Data to process START

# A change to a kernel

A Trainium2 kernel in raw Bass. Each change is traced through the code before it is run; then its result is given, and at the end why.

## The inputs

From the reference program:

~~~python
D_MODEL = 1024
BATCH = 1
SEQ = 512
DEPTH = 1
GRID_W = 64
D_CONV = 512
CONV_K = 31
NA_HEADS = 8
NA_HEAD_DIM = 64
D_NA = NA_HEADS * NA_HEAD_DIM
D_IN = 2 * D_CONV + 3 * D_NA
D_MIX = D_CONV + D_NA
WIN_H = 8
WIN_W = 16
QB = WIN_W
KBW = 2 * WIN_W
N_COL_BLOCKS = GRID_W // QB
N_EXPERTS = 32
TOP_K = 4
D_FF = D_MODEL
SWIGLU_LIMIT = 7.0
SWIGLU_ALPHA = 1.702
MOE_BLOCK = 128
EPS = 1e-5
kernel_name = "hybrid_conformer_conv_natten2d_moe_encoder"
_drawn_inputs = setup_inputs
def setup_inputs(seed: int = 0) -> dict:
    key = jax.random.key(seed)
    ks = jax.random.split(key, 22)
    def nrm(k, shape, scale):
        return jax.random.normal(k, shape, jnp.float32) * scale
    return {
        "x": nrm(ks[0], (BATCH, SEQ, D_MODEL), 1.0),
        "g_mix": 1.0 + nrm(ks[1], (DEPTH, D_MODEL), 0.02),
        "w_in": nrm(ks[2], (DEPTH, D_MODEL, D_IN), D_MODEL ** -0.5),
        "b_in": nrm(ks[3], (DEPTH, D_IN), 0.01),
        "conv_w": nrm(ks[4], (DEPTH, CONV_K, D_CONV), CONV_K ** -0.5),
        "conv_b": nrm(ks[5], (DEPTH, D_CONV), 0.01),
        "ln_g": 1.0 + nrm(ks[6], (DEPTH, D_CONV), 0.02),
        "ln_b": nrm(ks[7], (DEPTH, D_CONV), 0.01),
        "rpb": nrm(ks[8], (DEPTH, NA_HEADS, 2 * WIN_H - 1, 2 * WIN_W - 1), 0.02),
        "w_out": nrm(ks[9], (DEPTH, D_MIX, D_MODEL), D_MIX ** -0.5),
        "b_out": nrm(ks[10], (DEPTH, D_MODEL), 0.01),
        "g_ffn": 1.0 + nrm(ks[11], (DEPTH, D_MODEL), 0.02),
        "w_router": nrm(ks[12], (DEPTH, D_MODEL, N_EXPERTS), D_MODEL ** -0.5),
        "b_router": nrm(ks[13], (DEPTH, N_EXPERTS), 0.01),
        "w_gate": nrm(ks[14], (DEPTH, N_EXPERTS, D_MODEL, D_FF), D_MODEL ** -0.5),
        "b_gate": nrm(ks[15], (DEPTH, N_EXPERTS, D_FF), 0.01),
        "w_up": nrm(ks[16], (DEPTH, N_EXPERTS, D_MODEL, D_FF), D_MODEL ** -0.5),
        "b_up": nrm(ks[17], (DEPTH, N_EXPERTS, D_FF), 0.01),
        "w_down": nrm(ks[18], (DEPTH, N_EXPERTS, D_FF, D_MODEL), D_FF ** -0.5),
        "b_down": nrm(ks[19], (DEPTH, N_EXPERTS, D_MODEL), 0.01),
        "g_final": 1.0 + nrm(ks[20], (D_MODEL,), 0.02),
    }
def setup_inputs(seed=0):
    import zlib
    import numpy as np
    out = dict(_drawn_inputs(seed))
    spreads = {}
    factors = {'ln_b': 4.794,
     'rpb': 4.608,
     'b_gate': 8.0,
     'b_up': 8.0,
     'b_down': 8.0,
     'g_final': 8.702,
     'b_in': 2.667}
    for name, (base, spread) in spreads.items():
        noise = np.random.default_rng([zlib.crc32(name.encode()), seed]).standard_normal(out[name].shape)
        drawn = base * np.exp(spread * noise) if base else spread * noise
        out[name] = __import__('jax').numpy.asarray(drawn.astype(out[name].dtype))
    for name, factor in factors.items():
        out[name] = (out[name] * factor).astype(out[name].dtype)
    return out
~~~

Data to process END

■ Exercise objective ■
Exactly as written, output all of the entries.

■ Task result ■
# A change to a kernel

A Trainium2 kernel in raw Bass. Each change is traced through the code before it is run; then its result is given, and at the end why.

## The inputs

From the reference program:

~~~python
D_MODEL = 1024
BATCH = 1
SEQ = 512
DEPTH = 1
GRID_W = 64
D_CONV = 512
CONV_K = 31
NA_HEADS = 8
NA_HEAD_DIM = 64
D_NA = NA_HEADS * NA_HEAD_DIM
D_IN = 2 * D_CONV + 3 * D_NA
D_MIX = D_CONV + D_NA
WIN_H = 8
WIN_W = 16
QB = WIN_W
KBW = 2 * WIN_W
N_COL_BLOCKS = GRID_W // QB
N_EXPERTS = 32
TOP_K = 4
D_FF = D_MODEL
SWIGLU_LIMIT = 7.0
SWIGLU_ALPHA = 1.702
MOE_BLOCK = 128
EPS = 1e-5
kernel_name = "hybrid_conformer_conv_natten2d_moe_encoder"
_drawn_inputs = setup_inputs
def setup_inputs(seed: int = 0) -> dict:
    key = jax.random.key(seed)
    ks = jax.random.split(key, 22)
    def nrm(k, shape, scale):
        return jax.random.normal(k, shape, jnp.float32) * scale
    return {
        "x": nrm(ks[0], (BATCH, SEQ, D_MODEL), 1.0),
        "g_mix": 1.0 + nrm(ks[1], (DEPTH, D_MODEL), 0.02),
        "w_in": nrm(ks[2], (DEPTH, D_MODEL, D_IN), D_MODEL ** -0.5),
        "b_in": nrm(ks[3], (DEPTH, D_IN), 0.01),
        "conv_w": nrm(ks[4], (DEPTH, CONV_K, D_CONV), CONV_K ** -0.5),
        "conv_b": nrm(ks[5], (DEPTH, D_CONV), 0.01),
        "ln_g": 1.0 + nrm(ks[6], (DEPTH, D_CONV), 0.02),
        "ln_b": nrm(ks[7], (DEPTH, D_CONV), 0.01),
        "rpb": nrm(ks[8], (DEPTH, NA_HEADS, 2 * WIN_H - 1, 2 * WIN_W - 1), 0.02),
        "w_out": nrm(ks[9], (DEPTH, D_MIX, D_MODEL), D_MIX ** -0.5),
        "b_out": nrm(ks[10], (DEPTH, D_MODEL), 0.01),
        "g_ffn": 1.0 + nrm(ks[11], (DEPTH, D_MODEL), 0.02),
        "w_router": nrm(ks[12], (DEPTH, D_MODEL, N_EXPERTS), D_MODEL ** -0.5),
        "b_router": nrm(ks[13], (DEPTH, N_EXPERTS), 0.01),
        "w_gate": nrm(ks[14], (DEPTH, N_EXPERTS, D_MODEL, D_FF), D_MODEL ** -0.5),
        "b_gate": nrm(ks[15], (DEPTH, N_EXPERTS, D_FF), 0.01),
        "w_up": nrm(ks[16], (DEPTH, N_EXPERTS, D_MODEL, D_FF), D_MODEL ** -0.5),
        "b_up": nrm(ks[17], (DEPTH, N_EXPERTS, D_FF), 0.01),
        "w_down": nrm(ks[18], (DEPTH, N_EXPERTS, D_FF, D_MODEL), D_FF ** -0.5),
        "b_down": nrm(ks[19], (DEPTH, N_EXPERTS, D_MODEL), 0.01),
        "g_final": 1.0 + nrm(ks[20], (D_MODEL,), 0.02),
    }
def setup_inputs(seed=0):
    import zlib
    import numpy as np
    out = dict(_drawn_inputs(seed))
    spreads = {}
    factors = {'ln_b': 4.794,
     'rpb': 4.608,
     'b_gate': 8.0,
     'b_up': 8.0,
     'b_down': 8.0,
     'g_final': 8.702,
     'b_in': 2.667}
    for name, (base, spread) in spreads.items():
        noise = np.random.default_rng([zlib.crc32(name.encode()), seed]).standard_normal(out[name].shape)
        drawn = base * np.exp(spread * noise) if base else spread * noise
        out[name] = __import__('jax').numpy.asarray(drawn.astype(out[name].dtype))
    for name, factor in factors.items():
        out[name] = (out[name] * factor).astype(out[name].dtype)
    return out
~~~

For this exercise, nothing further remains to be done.